### SUPPLIED INFORMATION
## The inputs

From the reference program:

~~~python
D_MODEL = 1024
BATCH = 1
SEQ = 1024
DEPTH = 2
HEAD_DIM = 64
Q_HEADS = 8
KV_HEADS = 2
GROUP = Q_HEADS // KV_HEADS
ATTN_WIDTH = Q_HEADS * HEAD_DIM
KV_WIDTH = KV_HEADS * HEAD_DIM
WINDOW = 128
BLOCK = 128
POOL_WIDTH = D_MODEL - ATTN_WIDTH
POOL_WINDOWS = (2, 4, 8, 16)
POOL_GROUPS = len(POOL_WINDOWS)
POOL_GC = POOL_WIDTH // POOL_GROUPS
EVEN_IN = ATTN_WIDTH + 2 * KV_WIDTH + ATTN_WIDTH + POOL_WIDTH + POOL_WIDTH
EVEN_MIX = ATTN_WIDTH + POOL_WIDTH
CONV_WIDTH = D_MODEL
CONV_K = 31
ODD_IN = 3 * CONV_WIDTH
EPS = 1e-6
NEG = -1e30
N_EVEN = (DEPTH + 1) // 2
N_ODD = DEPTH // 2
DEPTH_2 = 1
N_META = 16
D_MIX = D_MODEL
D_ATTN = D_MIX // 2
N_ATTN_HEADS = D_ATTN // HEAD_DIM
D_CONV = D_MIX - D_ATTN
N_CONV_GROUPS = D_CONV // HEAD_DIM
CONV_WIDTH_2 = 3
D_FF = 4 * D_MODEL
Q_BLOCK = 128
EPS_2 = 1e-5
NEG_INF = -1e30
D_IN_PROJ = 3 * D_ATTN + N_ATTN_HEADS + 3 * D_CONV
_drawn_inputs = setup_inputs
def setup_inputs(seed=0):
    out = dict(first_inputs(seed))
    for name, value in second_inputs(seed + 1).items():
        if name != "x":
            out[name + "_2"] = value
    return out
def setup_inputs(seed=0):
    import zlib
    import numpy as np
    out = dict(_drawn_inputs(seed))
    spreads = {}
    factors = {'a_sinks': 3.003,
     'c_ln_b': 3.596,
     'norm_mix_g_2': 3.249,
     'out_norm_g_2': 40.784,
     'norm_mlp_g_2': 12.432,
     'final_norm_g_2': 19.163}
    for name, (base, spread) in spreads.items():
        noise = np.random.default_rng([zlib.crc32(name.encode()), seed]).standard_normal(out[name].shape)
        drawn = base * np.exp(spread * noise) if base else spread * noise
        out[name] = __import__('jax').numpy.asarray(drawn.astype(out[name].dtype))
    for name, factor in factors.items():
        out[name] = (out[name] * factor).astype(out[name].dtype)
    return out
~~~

### WORK TO BE COMPLETED
Would you transcribe the whole listing, keeping every character the same?

### ANSWER TO THIS EXERCISE
## The inputs

From the reference program:

~~~python
D_MODEL = 1024
BATCH = 1
SEQ = 1024
DEPTH = 2
HEAD_DIM = 64
Q_HEADS = 8
KV_HEADS = 2
GROUP = Q_HEADS // KV_HEADS
ATTN_WIDTH = Q_HEADS * HEAD_DIM
KV_WIDTH = KV_HEADS * HEAD_DIM
WINDOW = 128
BLOCK = 128
POOL_WIDTH = D_MODEL - ATTN_WIDTH
POOL_WINDOWS = (2, 4, 8, 16)
POOL_GROUPS = len(POOL_WINDOWS)
POOL_GC = POOL_WIDTH // POOL_GROUPS
EVEN_IN = ATTN_WIDTH + 2 * KV_WIDTH + ATTN_WIDTH + POOL_WIDTH + POOL_WIDTH
EVEN_MIX = ATTN_WIDTH + POOL_WIDTH
CONV_WIDTH = D_MODEL
CONV_K = 31
ODD_IN = 3 * CONV_WIDTH
EPS = 1e-6
NEG = -1e30
N_EVEN = (DEPTH + 1) // 2
N_ODD = DEPTH // 2
DEPTH_2 = 1
N_META = 16
D_MIX = D_MODEL
D_ATTN = D_MIX // 2
N_ATTN_HEADS = D_ATTN // HEAD_DIM
D_CONV = D_MIX - D_ATTN
N_CONV_GROUPS = D_CONV // HEAD_DIM
CONV_WIDTH_2 = 3
D_FF = 4 * D_MODEL
Q_BLOCK = 128
EPS_2 = 1e-5
NEG_INF = -1e30
D_IN_PROJ = 3 * D_ATTN + N_ATTN_HEADS + 3 * D_CONV
_drawn_inputs = setup_inputs
def setup_inputs(seed=0):
    out = dict(first_inputs(seed))
    for name, value in second_inputs(seed + 1).items():
        if name != "x":
            out[name + "_2"] = value
    return out
def setup_inputs(seed=0):
    import zlib
    import numpy as np
    out = dict(_drawn_inputs(seed))
    spreads = {}
    factors = {'a_sinks': 3.003,
     'c_ln_b': 3.596,
     'norm_mix_g_2': 3.249,
     'out_norm_g_2': 40.784,
     'norm_mlp_g_2': 12.432,
     'final_norm_g_2': 19.163}
    for name, (base, spread) in spreads.items():
        noise = np.random.default_rng([zlib.crc32(name.encode()), seed]).standard_normal(out[name].shape)
        drawn = base * np.exp(spread * noise) if base else spread * noise
        out[name] = __import__('jax').numpy.asarray(drawn.astype(out[name].dtype))
    for name, factor in factors.items():
        out[name] = (out[name] * factor).astype(out[name].dtype)
    return out
~~~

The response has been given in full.